→ **WORK INSTRUCTIONS**
Of the records that follow, copy only the lines from the line containing "The trace counts" to the line containing "within the range.", both included, exactly as written.

→ **PROVIDED DATA**
::::::::

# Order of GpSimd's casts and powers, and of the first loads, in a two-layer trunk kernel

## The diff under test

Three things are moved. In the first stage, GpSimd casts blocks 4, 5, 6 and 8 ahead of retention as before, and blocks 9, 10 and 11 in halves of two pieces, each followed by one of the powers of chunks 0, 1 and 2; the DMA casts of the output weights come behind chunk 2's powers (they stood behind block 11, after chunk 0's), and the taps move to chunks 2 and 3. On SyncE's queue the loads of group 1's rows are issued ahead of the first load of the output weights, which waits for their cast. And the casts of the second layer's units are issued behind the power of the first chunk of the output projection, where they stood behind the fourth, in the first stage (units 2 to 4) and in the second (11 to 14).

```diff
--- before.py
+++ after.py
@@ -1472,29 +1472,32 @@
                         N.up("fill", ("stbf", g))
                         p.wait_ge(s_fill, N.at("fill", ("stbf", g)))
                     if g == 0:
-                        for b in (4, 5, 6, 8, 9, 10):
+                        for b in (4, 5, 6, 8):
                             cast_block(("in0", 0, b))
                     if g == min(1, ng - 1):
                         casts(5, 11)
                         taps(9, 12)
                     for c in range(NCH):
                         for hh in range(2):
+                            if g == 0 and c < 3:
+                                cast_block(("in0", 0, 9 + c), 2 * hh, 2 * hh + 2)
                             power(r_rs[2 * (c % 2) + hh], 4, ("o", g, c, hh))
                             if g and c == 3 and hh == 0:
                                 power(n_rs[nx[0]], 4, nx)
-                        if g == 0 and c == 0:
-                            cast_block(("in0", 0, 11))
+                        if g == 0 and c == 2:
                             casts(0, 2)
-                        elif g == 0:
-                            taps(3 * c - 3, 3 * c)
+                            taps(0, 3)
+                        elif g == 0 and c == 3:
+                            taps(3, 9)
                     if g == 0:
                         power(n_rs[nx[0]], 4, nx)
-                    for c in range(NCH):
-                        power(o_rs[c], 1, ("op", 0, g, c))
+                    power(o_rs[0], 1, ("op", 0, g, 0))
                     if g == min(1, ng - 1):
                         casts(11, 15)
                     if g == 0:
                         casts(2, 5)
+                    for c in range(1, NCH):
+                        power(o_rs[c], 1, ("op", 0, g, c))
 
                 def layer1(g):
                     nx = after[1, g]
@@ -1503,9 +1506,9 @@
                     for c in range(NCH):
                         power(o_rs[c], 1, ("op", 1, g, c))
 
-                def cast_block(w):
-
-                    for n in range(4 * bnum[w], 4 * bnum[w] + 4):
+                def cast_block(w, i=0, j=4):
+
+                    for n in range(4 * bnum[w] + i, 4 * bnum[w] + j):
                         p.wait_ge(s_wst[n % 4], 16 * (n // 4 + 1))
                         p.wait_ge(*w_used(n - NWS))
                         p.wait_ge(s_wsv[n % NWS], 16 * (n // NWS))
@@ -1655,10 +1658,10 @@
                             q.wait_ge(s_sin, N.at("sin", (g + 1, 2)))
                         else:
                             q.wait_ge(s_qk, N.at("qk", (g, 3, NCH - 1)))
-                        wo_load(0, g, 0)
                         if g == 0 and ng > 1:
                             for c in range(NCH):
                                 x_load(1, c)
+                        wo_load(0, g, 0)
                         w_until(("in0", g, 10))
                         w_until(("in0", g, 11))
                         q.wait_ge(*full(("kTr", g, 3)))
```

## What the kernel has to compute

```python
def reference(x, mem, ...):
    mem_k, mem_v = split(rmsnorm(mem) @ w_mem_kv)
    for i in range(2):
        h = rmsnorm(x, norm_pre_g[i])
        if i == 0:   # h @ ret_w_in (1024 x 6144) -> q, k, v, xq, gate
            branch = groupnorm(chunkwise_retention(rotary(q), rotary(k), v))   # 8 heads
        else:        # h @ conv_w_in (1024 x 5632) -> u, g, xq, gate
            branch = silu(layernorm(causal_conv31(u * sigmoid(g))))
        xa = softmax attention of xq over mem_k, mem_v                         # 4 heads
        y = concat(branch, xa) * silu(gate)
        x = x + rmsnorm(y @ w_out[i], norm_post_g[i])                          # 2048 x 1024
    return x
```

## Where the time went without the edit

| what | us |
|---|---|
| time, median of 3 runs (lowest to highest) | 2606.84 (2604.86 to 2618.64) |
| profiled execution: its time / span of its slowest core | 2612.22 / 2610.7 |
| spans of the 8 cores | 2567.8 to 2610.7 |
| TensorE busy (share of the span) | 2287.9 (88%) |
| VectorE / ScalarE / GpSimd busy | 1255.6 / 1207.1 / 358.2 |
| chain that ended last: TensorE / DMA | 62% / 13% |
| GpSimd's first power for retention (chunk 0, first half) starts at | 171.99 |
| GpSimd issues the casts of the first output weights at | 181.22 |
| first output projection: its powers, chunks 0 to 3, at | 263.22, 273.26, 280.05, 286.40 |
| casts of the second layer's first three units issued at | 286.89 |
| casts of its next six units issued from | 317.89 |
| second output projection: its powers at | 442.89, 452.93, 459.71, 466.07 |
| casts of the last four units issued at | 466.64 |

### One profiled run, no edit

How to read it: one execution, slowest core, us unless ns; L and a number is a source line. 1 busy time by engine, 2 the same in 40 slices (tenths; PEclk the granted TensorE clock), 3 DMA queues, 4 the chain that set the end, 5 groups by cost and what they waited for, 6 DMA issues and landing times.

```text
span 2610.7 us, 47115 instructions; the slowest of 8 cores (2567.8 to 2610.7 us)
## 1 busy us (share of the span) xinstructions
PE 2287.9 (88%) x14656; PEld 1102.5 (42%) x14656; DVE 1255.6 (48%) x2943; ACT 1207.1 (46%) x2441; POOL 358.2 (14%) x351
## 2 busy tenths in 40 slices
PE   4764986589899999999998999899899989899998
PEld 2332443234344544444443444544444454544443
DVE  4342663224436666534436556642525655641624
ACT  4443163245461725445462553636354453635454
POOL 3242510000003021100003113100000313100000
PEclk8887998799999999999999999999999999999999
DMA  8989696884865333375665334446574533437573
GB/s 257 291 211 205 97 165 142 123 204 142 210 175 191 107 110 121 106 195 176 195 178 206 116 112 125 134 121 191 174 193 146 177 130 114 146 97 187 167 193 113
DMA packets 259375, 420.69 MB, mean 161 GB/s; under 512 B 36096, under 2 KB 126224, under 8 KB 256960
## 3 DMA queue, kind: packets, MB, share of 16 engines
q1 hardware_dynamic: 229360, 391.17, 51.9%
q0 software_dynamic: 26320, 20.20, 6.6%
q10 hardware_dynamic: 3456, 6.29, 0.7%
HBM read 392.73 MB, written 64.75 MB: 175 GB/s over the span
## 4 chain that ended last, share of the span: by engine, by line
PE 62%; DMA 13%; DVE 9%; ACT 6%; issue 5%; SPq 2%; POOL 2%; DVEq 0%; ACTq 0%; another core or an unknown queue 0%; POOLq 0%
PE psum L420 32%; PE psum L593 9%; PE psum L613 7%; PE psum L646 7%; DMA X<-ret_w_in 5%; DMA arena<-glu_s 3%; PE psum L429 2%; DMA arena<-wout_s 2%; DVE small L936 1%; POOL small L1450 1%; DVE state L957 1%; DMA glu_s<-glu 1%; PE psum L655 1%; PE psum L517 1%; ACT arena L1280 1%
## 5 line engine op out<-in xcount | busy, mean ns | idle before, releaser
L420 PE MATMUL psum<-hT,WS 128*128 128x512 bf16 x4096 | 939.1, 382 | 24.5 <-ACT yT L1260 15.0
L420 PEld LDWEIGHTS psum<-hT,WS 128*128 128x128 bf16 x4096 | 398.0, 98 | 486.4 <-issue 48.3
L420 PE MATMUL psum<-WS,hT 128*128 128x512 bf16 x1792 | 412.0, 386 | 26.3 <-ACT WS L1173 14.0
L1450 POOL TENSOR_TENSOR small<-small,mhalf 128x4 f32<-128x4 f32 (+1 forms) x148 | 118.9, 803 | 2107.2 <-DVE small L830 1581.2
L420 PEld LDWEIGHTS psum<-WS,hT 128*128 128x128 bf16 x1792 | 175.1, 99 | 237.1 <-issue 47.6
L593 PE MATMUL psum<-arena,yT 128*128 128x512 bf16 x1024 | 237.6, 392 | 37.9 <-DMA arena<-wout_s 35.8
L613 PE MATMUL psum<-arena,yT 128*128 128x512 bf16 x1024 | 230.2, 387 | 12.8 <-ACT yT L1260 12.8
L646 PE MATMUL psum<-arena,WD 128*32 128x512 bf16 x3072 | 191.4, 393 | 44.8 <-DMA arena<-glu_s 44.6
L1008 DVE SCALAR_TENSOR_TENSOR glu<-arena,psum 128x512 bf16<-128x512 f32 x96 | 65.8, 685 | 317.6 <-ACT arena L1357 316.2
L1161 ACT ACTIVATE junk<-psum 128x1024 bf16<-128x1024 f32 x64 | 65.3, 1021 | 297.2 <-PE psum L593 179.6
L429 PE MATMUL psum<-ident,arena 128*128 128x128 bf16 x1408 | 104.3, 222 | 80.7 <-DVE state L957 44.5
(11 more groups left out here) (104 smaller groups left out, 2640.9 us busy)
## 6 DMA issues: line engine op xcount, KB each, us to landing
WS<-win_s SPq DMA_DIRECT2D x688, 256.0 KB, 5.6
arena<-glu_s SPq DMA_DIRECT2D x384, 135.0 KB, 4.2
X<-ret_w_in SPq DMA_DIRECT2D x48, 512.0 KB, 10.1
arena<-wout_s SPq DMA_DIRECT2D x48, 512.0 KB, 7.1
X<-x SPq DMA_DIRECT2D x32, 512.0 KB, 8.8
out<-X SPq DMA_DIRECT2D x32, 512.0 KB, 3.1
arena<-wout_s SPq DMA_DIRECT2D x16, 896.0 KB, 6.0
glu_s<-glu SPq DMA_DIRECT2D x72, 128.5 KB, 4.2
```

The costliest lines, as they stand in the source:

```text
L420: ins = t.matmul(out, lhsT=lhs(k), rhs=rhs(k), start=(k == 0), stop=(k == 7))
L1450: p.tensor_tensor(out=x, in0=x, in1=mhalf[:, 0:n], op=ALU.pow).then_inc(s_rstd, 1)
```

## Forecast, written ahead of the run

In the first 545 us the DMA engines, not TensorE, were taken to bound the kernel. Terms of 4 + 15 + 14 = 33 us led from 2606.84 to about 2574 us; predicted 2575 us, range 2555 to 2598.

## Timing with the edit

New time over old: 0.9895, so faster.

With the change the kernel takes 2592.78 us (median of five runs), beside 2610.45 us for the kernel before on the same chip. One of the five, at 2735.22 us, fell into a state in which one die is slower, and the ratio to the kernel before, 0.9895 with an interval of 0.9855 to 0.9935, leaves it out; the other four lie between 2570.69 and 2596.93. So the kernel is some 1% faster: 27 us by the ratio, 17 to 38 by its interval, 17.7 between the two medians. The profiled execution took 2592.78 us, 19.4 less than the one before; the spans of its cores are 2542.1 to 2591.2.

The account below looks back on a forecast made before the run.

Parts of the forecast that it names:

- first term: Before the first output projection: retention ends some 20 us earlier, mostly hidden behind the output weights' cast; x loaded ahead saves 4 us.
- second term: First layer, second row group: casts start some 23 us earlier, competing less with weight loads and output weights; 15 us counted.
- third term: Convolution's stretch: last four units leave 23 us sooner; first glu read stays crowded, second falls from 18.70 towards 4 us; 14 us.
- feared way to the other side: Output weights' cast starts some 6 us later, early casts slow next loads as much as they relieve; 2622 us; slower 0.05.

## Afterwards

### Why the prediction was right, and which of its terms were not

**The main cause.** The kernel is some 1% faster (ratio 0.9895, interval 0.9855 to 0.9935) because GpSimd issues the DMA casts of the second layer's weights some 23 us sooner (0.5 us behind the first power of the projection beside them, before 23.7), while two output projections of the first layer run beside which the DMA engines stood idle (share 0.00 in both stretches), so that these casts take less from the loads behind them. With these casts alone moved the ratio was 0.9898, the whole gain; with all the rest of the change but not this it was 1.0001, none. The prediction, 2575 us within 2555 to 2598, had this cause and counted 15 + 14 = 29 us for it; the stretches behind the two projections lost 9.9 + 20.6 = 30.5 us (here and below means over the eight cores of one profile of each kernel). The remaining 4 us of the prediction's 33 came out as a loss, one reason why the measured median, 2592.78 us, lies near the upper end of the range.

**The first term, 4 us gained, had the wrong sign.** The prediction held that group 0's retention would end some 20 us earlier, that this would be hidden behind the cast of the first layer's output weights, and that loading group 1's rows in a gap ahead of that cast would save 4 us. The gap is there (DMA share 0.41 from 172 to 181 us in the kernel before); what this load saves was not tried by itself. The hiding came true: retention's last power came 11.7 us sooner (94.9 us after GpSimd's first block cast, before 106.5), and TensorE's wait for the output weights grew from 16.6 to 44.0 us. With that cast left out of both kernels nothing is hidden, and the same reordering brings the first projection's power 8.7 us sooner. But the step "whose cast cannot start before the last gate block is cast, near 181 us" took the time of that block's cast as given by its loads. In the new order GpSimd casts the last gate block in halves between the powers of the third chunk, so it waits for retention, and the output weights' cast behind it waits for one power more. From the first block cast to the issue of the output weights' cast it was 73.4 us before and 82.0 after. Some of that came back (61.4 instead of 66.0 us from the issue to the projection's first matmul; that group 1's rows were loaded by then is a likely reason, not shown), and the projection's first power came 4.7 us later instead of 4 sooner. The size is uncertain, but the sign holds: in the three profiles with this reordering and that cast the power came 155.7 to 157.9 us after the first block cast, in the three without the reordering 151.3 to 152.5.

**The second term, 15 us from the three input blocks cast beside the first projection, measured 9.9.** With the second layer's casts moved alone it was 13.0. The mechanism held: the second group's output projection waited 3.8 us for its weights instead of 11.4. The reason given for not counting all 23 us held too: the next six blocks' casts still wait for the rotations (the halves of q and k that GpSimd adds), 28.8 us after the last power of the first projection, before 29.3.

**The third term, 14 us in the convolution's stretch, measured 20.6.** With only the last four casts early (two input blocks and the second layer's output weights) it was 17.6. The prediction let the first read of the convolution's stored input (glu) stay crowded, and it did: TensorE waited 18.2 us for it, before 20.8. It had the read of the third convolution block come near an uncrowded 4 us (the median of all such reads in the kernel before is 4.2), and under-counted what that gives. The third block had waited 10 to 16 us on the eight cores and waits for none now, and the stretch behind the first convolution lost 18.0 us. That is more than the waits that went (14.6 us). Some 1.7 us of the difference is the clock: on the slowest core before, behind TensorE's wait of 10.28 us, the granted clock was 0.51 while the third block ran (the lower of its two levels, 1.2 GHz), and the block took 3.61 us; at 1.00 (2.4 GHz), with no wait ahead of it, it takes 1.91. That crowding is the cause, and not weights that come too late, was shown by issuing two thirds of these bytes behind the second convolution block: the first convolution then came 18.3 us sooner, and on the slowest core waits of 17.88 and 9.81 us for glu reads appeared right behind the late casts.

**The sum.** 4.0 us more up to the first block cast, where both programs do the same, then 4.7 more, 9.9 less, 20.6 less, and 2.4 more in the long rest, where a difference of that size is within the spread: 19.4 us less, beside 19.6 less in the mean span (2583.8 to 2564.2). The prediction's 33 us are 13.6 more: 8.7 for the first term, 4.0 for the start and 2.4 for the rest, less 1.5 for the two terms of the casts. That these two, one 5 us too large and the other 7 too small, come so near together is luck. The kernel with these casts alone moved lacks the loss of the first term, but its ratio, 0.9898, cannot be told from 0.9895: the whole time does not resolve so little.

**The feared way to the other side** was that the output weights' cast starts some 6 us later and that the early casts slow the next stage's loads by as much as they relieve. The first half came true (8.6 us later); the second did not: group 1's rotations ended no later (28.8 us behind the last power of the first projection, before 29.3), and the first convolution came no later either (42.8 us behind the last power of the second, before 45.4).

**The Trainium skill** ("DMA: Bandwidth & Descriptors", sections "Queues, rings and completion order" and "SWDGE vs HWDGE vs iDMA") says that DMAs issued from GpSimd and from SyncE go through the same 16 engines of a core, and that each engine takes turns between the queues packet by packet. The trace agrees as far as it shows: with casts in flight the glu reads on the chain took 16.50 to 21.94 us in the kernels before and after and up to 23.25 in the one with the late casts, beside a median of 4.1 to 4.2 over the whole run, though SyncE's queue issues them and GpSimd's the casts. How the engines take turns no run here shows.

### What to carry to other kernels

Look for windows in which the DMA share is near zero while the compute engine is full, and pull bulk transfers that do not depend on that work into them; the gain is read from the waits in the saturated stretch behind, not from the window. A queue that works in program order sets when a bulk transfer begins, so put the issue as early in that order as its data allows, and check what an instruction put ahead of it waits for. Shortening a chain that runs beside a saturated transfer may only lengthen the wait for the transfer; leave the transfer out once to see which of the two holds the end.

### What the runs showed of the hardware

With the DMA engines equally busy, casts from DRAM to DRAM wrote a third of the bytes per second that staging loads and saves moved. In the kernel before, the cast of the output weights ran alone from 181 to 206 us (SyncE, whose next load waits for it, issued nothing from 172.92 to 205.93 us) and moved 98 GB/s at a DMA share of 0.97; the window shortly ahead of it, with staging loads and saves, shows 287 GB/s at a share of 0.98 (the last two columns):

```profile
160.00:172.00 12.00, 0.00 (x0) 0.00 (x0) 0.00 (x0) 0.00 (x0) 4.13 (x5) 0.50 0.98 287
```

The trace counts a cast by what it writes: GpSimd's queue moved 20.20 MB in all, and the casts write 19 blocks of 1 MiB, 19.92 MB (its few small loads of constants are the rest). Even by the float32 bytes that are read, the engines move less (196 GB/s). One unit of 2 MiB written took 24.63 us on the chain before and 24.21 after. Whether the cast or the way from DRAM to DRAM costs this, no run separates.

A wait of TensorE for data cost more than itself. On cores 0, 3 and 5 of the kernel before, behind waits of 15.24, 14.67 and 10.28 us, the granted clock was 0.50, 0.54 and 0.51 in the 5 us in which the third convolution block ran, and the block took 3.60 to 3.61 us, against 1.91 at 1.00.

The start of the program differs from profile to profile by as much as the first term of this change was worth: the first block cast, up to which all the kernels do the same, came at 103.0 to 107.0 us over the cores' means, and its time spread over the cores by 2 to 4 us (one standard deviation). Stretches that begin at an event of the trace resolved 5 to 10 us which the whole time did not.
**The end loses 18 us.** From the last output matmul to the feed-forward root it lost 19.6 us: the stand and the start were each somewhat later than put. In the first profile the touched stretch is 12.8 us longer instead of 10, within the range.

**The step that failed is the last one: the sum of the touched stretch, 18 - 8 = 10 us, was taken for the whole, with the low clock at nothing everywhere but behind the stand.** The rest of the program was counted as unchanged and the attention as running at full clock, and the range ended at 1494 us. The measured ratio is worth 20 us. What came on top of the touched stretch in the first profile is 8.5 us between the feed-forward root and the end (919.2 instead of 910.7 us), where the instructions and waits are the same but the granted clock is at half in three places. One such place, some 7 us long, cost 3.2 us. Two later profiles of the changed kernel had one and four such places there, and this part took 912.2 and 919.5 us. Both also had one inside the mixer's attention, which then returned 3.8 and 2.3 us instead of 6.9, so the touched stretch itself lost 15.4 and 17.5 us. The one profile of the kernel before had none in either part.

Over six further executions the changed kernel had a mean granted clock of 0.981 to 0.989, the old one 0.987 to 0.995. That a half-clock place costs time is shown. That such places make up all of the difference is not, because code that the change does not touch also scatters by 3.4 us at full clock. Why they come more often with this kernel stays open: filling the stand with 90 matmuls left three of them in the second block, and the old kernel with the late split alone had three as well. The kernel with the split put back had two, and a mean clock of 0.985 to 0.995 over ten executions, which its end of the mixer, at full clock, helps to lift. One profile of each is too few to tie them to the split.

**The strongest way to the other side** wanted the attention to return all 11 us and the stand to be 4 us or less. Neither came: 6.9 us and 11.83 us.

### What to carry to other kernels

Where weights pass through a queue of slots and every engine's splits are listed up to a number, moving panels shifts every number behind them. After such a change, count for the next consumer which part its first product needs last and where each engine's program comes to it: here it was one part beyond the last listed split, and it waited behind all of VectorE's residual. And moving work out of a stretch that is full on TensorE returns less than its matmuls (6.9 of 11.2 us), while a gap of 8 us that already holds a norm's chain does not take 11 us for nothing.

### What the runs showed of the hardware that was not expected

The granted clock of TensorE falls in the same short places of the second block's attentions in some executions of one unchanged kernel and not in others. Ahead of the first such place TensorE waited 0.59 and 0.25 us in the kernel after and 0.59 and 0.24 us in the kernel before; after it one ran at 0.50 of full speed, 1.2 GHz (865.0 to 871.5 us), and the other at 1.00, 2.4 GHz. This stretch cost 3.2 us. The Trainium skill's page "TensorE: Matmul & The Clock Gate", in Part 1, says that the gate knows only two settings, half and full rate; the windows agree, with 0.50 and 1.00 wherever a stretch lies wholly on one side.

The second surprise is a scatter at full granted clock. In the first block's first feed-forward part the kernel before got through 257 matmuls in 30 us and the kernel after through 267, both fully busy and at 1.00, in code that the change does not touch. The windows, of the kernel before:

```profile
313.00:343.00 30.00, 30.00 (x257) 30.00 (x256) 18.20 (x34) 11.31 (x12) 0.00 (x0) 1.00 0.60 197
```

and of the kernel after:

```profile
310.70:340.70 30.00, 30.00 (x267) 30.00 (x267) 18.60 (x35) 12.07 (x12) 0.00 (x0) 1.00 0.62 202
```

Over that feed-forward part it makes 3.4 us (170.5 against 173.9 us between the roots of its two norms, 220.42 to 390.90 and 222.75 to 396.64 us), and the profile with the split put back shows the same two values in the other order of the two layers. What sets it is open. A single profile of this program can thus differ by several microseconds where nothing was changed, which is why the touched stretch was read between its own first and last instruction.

::::::::

→ **SOLVED PROBLEM**
The trace counts a cast by what it writes: GpSimd's queue moved 20.20 MB in all, and the casts write 19 blocks of 1 MiB, 19.92 MB (its few small loads of constants are the rest). Even by the float32 bytes that are read, the engines move less (196 GB/s). One unit of 2 MiB written took 24.63 us on the chain before and 24.21 after. Whether the cast or the way from DRAM to DRAM costs this, no run separates.

A wait of TensorE for data cost more than itself. On cores 0, 3 and 5 of the kernel before, behind waits of 15.24, 14.67 and 10.28 us, the granted clock was 0.50, 0.54 and 0.51 in the 5 us in which the third convolution block ran, and the block took 3.60 to 3.61 us, against 1.91 at 1.00.

The start of the program differs from profile to profile by as much as the first term of this change was worth: the first block cast, up to which all the kernels do the same, came at 103.0 to 107.0 us over the cores' means, and its time spread over the cores by 2 to 4 us (one standard deviation). Stretches that begin at an event of the trace resolved 5 to 10 us which the whole time did not.
**The end loses 18 us.** From the last output matmul to the feed-forward root it lost 19.6 us: the stand and the start were each somewhat later than put. In the first profile the touched stretch is 12.8 us longer instead of 10, within the range.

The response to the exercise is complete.